• _Assignment_
Return the lines below that carry the word "lambda".

---- Material provided

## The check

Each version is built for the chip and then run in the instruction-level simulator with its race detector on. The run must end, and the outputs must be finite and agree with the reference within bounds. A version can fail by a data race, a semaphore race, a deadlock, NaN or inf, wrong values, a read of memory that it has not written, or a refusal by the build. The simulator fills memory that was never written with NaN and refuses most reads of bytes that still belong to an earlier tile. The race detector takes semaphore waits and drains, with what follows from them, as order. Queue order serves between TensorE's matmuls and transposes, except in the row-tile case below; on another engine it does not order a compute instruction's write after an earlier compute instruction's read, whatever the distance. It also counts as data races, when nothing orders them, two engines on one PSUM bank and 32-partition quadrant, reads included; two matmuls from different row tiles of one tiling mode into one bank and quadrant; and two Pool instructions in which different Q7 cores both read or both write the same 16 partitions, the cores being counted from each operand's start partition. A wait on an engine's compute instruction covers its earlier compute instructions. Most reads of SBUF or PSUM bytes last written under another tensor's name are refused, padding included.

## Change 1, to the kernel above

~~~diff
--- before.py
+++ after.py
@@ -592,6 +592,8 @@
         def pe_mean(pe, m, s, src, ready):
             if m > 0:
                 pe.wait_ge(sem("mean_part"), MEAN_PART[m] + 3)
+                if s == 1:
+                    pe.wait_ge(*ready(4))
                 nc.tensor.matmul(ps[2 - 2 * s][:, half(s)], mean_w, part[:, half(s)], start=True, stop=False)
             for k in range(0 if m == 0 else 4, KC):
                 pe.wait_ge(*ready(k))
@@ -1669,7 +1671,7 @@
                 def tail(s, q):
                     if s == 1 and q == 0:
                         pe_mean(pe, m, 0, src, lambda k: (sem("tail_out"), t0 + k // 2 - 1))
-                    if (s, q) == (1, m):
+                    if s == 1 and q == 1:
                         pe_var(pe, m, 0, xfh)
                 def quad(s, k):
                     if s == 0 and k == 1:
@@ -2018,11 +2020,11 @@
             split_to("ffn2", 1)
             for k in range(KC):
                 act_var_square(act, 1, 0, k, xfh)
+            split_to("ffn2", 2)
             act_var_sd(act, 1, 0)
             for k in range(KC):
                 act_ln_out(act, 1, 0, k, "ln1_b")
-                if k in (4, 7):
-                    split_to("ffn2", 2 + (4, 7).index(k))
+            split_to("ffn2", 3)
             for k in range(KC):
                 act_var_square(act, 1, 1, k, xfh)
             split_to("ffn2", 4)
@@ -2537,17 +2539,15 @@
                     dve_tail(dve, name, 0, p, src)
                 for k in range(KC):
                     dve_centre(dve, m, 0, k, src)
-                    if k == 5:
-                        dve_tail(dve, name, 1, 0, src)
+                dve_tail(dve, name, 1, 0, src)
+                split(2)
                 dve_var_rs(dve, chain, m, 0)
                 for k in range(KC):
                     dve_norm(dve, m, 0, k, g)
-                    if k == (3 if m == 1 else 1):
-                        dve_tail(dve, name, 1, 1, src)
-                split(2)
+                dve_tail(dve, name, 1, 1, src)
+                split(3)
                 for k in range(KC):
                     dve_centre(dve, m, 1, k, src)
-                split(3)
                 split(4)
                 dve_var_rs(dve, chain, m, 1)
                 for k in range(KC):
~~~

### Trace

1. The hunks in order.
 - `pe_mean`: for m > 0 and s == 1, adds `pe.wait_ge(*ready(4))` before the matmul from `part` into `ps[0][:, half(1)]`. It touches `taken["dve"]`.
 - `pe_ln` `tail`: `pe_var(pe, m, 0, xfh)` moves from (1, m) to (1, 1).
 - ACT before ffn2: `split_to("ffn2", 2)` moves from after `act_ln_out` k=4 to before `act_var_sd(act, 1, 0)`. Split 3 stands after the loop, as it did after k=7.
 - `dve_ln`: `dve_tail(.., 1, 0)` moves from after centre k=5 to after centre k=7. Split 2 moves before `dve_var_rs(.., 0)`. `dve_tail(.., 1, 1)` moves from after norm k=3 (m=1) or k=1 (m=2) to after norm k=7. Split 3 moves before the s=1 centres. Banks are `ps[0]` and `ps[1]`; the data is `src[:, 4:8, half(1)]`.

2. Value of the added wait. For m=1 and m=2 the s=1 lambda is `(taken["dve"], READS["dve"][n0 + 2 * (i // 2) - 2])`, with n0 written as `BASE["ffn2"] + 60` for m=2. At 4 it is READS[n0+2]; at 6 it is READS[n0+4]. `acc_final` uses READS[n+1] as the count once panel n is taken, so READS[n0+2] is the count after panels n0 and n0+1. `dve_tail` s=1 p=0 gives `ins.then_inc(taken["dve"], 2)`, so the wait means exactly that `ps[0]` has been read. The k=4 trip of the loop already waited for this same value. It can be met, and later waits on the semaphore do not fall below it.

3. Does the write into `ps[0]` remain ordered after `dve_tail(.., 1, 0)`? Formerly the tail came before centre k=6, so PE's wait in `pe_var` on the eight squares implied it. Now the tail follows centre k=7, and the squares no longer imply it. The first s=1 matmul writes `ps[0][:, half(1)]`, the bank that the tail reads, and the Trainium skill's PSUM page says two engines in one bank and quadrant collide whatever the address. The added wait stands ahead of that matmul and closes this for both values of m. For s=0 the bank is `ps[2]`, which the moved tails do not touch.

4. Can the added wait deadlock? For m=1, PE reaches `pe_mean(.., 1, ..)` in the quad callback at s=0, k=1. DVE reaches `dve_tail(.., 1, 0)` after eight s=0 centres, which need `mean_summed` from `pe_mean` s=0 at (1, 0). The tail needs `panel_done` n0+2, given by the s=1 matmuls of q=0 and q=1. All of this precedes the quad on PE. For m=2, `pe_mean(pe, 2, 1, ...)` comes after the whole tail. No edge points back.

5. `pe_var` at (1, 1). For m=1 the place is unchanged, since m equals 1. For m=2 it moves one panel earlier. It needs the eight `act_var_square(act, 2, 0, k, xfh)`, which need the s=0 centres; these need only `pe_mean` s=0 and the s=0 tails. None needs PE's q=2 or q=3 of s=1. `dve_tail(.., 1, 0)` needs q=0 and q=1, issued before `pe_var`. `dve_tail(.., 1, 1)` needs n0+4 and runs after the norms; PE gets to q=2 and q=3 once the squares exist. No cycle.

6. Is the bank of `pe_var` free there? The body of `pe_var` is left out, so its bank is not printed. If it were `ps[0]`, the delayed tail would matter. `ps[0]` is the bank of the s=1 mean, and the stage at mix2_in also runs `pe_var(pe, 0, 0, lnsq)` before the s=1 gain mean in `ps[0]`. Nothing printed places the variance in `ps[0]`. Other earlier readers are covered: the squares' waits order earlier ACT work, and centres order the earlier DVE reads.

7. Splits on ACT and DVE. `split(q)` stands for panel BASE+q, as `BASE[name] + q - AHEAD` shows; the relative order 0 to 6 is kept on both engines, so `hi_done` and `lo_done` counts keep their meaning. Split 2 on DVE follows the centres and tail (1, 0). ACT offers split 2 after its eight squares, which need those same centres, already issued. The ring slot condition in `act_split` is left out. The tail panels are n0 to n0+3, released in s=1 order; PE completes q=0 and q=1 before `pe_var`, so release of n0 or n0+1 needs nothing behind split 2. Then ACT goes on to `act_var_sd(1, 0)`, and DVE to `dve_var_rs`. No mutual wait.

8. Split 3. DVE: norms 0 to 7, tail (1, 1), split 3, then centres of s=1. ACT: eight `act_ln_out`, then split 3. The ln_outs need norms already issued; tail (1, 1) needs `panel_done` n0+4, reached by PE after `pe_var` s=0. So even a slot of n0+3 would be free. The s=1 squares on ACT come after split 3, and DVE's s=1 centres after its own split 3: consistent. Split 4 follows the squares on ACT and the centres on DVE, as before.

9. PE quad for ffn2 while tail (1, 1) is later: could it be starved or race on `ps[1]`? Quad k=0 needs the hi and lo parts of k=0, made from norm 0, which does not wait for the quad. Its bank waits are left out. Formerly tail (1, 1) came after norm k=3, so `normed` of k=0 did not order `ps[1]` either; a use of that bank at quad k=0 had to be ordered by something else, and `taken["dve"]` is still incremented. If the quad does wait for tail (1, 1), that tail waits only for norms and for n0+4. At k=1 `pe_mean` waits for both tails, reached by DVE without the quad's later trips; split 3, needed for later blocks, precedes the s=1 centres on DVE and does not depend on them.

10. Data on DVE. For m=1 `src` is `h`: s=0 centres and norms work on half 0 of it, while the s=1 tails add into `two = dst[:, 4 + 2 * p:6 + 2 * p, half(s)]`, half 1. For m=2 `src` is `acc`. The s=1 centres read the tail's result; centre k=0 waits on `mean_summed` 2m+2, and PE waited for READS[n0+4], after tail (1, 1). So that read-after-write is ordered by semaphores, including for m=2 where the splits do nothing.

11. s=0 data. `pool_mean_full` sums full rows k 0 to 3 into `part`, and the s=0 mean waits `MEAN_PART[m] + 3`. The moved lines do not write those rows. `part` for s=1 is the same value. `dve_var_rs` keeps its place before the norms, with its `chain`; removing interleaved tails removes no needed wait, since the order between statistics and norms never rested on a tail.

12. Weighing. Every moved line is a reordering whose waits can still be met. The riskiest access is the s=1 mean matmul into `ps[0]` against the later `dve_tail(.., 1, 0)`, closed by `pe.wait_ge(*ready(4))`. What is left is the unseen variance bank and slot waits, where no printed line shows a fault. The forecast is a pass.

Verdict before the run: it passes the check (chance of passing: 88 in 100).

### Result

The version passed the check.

--------

• _Answer section_
                         pe_mean(pe, m, 0, src, lambda k: (sem("tail_out"), t0 + k // 2 - 1))
2. Value of the added wait. For m=1 and m=2 the s=1 lambda is `(taken["dve"], READS["dve"][n0 + 2 * (i // 2) - 2])`, with n0 written as `BASE["ffn2"] + 60` for m=2. At 4 it is READS[n0+2]; at 6 it is READS[n0+4]. `acc_final` uses READS[n+1] as the count once panel n is taken, so READS[n0+2] is the count after panels n0 and n0+1. `dve_tail` s=1 p=0 gives `ins.then_inc(taken["dve"], 2)`, so the wait means exactly that `ps[0]` has been read. The k=4 trip of the loop already waited for this same value. It can be met, and later waits on the semaphore do not fall below it.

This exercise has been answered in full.